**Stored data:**
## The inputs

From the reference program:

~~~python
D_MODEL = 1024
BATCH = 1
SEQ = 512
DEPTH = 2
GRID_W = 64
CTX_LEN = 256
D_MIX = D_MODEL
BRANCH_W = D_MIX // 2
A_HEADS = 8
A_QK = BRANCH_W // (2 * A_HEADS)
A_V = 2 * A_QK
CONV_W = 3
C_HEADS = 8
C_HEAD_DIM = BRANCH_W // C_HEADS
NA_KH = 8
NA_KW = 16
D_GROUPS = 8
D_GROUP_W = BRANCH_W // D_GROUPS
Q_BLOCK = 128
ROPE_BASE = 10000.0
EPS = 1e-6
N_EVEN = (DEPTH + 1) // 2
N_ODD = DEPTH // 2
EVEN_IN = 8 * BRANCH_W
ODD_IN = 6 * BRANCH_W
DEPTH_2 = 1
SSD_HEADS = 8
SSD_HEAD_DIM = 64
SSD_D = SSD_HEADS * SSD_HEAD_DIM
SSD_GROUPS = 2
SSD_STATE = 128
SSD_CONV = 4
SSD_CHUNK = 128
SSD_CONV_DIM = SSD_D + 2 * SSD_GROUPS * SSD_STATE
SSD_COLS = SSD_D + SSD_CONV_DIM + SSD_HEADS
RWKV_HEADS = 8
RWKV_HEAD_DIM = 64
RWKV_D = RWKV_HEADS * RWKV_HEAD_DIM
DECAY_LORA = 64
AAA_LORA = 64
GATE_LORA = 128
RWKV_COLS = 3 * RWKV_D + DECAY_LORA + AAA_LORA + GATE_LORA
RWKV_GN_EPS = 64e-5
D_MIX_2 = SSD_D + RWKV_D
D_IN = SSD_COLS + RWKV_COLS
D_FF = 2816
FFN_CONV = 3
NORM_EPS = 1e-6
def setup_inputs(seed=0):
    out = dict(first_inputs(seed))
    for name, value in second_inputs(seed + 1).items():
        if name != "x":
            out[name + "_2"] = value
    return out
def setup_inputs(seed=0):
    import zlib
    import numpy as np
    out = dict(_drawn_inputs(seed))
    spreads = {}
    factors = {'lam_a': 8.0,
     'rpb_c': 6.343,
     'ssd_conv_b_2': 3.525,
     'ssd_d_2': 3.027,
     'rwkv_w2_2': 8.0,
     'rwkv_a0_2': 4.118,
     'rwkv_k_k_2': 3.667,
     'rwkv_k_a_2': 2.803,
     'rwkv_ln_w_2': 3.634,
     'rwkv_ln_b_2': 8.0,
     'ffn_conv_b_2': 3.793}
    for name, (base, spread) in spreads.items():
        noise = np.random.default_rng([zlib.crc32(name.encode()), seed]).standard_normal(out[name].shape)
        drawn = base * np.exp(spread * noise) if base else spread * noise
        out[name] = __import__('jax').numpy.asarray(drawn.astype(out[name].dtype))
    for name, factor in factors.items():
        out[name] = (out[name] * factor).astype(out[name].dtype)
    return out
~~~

**Work to complete:**
The entries above must be repeated word for word.

**Task answer:**
## The inputs

From the reference program:

~~~python
D_MODEL = 1024
BATCH = 1
SEQ = 512
DEPTH = 2
GRID_W = 64
CTX_LEN = 256
D_MIX = D_MODEL
BRANCH_W = D_MIX // 2
A_HEADS = 8
A_QK = BRANCH_W // (2 * A_HEADS)
A_V = 2 * A_QK
CONV_W = 3
C_HEADS = 8
C_HEAD_DIM = BRANCH_W // C_HEADS
NA_KH = 8
NA_KW = 16
D_GROUPS = 8
D_GROUP_W = BRANCH_W // D_GROUPS
Q_BLOCK = 128
ROPE_BASE = 10000.0
EPS = 1e-6
N_EVEN = (DEPTH + 1) // 2
N_ODD = DEPTH // 2
EVEN_IN = 8 * BRANCH_W
ODD_IN = 6 * BRANCH_W
DEPTH_2 = 1
SSD_HEADS = 8
SSD_HEAD_DIM = 64
SSD_D = SSD_HEADS * SSD_HEAD_DIM
SSD_GROUPS = 2
SSD_STATE = 128
SSD_CONV = 4
SSD_CHUNK = 128
SSD_CONV_DIM = SSD_D + 2 * SSD_GROUPS * SSD_STATE
SSD_COLS = SSD_D + SSD_CONV_DIM + SSD_HEADS
RWKV_HEADS = 8
RWKV_HEAD_DIM = 64
RWKV_D = RWKV_HEADS * RWKV_HEAD_DIM
DECAY_LORA = 64
AAA_LORA = 64
GATE_LORA = 128
RWKV_COLS = 3 * RWKV_D + DECAY_LORA + AAA_LORA + GATE_LORA
RWKV_GN_EPS = 64e-5
D_MIX_2 = SSD_D + RWKV_D
D_IN = SSD_COLS + RWKV_COLS
D_FF = 2816
FFN_CONV = 3
NORM_EPS = 1e-6
def setup_inputs(seed=0):
    out = dict(first_inputs(seed))
    for name, value in second_inputs(seed + 1).items():
        if name != "x":
            out[name + "_2"] = value
    return out
def setup_inputs(seed=0):
    import zlib
    import numpy as np
    out = dict(_drawn_inputs(seed))
    spreads = {}
    factors = {'lam_a': 8.0,
     'rpb_c': 6.343,
     'ssd_conv_b_2': 3.525,
     'ssd_d_2': 3.027,
     'rwkv_w2_2': 8.0,
     'rwkv_a0_2': 4.118,
     'rwkv_k_k_2': 3.667,
     'rwkv_k_a_2': 2.803,
     'rwkv_ln_w_2': 3.634,
     'rwkv_ln_b_2': 8.0,
     'ffn_conv_b_2': 3.793}
    for name, (base, spread) in spreads.items():
        noise = np.random.default_rng([zlib.crc32(name.encode()), seed]).standard_normal(out[name].shape)
        drawn = base * np.exp(spread * noise) if base else spread * noise
        out[name] = __import__('jax').numpy.asarray(drawn.astype(out[name].dtype))
    for name, factor in factors.items():
        out[name] = (out[name] * factor).astype(out[name].dtype)
    return out
~~~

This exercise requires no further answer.